Please return the lines of the data that contain "seed".

>>

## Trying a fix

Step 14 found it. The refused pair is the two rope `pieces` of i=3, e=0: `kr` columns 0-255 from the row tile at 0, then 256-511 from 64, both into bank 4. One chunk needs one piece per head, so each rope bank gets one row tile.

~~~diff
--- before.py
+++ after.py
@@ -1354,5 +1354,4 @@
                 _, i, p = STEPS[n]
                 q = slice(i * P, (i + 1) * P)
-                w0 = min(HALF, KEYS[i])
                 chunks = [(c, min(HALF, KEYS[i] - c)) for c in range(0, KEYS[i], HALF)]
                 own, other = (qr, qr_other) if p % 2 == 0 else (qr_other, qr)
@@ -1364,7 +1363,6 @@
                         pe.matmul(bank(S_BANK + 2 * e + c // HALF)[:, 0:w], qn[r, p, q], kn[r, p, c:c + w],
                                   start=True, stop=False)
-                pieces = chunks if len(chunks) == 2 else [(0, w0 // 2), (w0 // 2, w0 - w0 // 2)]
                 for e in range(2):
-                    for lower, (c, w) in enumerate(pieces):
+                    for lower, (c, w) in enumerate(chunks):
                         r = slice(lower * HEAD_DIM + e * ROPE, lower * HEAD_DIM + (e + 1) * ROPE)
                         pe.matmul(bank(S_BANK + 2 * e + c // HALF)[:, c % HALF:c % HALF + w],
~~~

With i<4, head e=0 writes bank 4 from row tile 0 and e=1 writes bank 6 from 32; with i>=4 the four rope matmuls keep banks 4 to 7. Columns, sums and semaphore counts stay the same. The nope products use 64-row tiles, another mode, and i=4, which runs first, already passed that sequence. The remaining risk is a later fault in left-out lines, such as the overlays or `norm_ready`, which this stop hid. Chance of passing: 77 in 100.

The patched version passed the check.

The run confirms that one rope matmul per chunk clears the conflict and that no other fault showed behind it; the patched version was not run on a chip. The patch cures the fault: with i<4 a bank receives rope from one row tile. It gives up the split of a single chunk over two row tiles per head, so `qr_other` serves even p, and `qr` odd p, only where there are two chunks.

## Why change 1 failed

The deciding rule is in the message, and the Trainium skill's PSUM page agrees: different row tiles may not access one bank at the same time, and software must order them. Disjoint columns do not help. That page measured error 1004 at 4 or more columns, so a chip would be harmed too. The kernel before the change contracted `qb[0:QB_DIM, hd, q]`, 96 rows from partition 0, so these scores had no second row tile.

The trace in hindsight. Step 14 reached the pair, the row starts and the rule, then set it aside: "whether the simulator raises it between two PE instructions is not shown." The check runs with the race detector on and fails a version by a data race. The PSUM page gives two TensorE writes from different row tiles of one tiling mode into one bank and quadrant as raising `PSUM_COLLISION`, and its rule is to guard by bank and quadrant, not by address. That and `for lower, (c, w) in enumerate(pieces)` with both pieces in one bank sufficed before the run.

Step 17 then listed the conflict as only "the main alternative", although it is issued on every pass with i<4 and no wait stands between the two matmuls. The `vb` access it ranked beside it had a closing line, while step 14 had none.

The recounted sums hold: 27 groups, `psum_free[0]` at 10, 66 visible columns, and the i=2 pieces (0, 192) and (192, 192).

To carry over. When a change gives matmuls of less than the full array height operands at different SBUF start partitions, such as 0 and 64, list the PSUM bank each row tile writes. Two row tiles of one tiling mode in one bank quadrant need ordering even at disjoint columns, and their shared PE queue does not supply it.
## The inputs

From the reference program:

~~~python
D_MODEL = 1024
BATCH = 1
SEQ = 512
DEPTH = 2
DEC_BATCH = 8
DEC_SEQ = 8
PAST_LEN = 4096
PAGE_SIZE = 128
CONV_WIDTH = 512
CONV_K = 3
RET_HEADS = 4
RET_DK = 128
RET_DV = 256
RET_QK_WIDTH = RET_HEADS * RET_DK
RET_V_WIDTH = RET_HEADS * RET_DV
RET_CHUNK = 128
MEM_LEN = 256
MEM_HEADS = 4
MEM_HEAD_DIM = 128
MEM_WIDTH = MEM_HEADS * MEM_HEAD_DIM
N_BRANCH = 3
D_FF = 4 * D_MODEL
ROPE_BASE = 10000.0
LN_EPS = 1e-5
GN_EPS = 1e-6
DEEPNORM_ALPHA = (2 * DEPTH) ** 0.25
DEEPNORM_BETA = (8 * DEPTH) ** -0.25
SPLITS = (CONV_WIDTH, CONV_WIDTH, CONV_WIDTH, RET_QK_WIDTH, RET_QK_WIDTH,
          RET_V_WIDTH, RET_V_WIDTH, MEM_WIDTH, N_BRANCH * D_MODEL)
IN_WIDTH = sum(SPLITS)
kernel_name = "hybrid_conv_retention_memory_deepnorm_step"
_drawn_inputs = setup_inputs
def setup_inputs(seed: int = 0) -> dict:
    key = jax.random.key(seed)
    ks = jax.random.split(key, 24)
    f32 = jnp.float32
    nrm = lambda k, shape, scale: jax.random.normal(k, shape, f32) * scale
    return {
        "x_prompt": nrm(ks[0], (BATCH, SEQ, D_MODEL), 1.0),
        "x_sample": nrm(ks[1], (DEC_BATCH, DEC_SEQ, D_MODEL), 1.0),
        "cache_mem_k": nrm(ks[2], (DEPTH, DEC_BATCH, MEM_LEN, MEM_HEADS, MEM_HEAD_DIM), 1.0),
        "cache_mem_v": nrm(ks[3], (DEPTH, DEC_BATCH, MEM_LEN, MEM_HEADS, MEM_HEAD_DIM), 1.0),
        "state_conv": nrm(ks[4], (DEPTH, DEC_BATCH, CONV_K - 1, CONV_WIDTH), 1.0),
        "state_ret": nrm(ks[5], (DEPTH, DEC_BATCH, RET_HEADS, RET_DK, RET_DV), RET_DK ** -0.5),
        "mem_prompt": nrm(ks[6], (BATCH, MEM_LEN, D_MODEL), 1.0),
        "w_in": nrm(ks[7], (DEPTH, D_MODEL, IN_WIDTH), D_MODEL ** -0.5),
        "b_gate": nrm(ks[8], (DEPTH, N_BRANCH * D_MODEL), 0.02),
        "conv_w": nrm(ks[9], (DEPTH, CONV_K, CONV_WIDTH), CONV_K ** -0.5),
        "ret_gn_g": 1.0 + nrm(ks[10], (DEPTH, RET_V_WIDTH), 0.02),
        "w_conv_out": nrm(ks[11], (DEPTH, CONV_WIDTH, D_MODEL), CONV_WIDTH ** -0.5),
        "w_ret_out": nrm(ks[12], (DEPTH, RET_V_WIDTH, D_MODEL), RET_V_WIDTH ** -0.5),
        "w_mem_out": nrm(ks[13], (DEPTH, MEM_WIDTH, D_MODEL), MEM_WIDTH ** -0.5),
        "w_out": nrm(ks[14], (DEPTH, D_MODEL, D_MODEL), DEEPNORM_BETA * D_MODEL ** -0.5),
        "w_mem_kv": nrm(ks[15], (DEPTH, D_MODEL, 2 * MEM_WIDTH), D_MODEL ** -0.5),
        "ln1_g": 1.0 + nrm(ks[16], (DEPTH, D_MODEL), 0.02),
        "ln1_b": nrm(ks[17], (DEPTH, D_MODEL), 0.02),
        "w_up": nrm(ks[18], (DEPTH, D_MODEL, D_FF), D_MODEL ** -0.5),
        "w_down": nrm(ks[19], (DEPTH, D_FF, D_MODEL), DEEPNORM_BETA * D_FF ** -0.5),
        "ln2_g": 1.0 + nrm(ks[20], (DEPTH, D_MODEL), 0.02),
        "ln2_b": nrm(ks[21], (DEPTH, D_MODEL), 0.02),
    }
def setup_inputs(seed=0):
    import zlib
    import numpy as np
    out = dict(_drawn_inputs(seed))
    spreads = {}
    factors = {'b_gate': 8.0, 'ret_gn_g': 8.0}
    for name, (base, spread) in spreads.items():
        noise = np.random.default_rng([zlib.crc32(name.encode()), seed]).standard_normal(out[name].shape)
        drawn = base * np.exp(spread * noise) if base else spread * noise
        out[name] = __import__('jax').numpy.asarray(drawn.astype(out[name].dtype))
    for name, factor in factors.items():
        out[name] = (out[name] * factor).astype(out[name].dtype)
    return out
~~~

<<

• RESULT OF THIS TASK:
def setup_inputs(seed: int = 0) -> dict:
    key = jax.random.key(seed)
def setup_inputs(seed=0):
    out = dict(_drawn_inputs(seed))
        noise = np.random.default_rng([zlib.crc32(name.encode()), seed]).standard_normal(out[name].shape)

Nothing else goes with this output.